EXERCISE AIM: When the word "waiting" appears in a line of the data below, list that line.

· · ·

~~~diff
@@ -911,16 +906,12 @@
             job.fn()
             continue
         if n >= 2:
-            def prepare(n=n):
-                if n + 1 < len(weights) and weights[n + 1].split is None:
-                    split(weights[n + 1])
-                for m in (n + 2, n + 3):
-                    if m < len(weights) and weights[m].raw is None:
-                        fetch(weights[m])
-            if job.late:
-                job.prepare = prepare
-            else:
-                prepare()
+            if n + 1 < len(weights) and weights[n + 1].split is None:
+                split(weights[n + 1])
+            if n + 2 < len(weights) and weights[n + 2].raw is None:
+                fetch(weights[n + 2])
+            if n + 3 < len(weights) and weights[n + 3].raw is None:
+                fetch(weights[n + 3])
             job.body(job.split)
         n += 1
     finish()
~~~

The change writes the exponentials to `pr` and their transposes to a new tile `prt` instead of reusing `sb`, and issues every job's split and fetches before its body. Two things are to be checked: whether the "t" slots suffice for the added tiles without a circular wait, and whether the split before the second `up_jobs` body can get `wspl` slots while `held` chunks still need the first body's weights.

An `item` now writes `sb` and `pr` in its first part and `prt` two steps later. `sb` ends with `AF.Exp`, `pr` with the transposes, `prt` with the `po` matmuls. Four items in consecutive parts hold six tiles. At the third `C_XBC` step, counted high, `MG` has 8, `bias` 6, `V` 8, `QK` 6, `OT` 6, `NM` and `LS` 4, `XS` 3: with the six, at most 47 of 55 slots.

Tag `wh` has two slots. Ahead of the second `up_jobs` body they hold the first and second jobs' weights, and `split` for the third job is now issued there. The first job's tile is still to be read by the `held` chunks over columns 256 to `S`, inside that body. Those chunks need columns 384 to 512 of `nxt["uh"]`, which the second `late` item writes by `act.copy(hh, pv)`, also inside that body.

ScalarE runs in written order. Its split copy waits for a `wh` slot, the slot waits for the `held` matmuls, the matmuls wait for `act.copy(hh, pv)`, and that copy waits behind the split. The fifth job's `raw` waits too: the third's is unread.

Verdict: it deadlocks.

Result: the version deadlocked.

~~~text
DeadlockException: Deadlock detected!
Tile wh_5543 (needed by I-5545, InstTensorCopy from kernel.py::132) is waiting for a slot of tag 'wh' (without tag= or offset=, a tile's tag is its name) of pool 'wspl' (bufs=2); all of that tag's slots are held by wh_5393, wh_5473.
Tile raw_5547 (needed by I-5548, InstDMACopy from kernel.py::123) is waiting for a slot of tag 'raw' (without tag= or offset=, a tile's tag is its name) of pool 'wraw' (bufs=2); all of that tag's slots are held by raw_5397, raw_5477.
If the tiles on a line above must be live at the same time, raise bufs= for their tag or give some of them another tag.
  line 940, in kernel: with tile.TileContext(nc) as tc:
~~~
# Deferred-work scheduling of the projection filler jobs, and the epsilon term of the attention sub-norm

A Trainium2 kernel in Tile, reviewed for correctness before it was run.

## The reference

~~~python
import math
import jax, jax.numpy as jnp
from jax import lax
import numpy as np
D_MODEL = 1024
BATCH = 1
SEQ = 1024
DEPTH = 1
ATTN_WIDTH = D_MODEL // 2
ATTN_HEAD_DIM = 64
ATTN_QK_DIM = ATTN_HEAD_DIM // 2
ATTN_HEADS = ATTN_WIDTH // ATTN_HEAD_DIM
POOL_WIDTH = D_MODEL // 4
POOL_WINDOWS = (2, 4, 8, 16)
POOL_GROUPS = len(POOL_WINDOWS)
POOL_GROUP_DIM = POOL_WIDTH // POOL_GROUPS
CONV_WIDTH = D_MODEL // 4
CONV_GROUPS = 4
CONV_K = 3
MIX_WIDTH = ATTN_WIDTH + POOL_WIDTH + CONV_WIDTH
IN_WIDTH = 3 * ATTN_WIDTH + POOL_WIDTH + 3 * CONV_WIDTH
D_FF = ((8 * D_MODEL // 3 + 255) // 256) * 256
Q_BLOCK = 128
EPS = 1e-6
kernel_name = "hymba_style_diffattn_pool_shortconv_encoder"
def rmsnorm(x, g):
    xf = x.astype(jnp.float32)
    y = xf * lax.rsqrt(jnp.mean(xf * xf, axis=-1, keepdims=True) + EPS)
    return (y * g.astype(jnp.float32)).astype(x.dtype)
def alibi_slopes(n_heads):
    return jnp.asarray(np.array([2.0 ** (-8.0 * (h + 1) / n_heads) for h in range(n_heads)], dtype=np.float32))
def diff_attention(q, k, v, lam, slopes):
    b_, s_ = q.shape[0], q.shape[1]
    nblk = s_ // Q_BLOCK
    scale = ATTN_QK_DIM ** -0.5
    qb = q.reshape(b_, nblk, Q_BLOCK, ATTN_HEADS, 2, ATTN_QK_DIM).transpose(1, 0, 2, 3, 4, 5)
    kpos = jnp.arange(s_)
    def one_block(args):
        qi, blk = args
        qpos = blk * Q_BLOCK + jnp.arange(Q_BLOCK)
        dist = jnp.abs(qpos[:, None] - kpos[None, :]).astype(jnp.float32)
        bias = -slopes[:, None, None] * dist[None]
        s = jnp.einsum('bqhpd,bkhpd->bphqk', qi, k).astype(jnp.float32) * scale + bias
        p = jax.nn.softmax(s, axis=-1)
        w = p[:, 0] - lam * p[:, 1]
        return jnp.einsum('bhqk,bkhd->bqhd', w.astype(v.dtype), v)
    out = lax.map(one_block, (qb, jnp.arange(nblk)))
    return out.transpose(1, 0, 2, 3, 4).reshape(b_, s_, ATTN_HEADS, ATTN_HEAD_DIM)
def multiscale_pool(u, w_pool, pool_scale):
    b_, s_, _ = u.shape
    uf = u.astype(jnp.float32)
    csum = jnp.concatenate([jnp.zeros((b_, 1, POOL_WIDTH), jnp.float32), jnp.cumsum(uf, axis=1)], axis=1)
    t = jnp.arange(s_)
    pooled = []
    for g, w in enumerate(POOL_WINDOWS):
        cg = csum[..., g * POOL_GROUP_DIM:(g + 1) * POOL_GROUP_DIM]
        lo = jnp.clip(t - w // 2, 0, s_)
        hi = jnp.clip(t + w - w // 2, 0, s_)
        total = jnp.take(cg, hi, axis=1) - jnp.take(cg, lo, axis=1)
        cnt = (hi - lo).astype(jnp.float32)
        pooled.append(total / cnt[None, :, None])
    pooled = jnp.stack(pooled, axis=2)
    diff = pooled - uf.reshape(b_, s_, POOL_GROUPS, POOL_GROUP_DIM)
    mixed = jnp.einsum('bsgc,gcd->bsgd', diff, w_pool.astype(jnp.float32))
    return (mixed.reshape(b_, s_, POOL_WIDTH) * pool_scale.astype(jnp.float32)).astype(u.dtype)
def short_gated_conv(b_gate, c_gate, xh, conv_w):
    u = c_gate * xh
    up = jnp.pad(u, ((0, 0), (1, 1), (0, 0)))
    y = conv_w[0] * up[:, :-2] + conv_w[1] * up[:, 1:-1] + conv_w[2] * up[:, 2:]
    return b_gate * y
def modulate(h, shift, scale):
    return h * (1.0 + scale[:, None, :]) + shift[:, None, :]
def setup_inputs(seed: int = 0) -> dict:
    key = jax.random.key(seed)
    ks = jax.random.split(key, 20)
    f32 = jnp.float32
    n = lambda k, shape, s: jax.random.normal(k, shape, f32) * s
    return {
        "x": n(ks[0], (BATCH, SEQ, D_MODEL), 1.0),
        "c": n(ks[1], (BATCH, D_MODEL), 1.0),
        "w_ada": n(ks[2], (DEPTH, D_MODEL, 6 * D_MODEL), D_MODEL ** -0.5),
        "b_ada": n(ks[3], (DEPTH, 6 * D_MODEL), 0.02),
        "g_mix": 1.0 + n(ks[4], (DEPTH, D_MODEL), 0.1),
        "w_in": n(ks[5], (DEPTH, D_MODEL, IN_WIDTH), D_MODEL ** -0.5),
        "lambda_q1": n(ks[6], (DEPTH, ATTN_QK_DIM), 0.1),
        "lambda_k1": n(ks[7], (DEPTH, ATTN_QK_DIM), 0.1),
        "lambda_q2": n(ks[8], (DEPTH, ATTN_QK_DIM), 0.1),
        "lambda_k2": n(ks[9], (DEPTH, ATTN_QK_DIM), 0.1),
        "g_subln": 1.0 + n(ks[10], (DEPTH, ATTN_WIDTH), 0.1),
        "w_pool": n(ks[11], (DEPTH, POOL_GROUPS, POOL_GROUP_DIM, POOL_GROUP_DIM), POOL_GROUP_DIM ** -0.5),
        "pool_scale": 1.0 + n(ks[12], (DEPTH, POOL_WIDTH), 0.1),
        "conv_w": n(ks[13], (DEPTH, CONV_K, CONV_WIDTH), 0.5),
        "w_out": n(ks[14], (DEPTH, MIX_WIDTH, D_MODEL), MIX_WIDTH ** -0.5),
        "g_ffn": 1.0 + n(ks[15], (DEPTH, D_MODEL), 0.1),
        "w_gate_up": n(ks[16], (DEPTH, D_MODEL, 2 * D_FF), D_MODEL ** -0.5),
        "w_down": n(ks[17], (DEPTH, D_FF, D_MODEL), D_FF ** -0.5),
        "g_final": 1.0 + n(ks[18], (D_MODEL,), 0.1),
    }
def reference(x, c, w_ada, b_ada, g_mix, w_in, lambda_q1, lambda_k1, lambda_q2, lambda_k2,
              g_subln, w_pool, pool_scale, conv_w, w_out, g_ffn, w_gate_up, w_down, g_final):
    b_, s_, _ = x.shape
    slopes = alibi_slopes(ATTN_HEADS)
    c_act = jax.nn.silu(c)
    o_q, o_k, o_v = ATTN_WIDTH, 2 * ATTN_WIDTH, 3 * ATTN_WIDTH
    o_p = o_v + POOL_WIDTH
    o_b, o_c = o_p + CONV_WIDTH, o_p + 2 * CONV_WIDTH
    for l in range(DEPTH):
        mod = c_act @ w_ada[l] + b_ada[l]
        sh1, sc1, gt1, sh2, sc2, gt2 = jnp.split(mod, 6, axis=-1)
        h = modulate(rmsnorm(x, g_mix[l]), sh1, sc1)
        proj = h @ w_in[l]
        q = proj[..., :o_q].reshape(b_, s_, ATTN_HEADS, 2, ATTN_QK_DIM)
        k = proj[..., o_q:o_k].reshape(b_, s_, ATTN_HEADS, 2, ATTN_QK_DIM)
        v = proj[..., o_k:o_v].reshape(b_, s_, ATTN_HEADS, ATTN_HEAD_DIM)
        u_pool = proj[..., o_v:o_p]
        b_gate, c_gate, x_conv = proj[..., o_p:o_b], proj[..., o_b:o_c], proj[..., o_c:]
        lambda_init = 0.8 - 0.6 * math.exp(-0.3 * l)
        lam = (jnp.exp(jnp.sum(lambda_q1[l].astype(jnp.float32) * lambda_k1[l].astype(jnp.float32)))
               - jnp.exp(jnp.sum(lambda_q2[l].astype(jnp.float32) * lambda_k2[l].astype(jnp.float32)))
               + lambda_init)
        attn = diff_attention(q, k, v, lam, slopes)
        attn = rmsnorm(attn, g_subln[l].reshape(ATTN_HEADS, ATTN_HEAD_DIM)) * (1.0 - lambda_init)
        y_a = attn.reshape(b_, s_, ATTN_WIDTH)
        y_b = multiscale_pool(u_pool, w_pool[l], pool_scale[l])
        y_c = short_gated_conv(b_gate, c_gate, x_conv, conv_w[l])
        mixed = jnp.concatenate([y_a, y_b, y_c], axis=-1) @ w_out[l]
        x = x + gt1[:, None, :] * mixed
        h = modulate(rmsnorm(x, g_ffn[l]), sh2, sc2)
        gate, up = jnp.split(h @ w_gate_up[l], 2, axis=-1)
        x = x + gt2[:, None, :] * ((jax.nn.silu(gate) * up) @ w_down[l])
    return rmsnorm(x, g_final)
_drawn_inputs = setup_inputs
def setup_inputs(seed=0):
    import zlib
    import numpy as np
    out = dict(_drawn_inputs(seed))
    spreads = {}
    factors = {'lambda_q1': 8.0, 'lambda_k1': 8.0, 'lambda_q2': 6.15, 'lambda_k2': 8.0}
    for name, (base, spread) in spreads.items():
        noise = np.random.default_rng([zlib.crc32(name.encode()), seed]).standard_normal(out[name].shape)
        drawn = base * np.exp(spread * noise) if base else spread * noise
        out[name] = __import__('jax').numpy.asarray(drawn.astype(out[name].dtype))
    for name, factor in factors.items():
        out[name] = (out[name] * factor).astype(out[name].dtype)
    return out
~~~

· · ·

SOLVED EXERCISE:
Tile wh_5543 (needed by I-5545, InstTensorCopy from kernel.py::132) is waiting for a slot of tag 'wh' (without tag= or offset=, a tile's tag is its name) of pool 'wspl' (bufs=2); all of that tag's slots are held by wh_5393, wh_5473.
Tile raw_5547 (needed by I-5548, InstDMACopy from kernel.py::123) is waiting for a slot of tag 'raw' (without tag= or offset=, a tile's tag is its name) of pool 'wraw' (bufs=2); all of that tag's slots are held by raw_5397, raw_5477.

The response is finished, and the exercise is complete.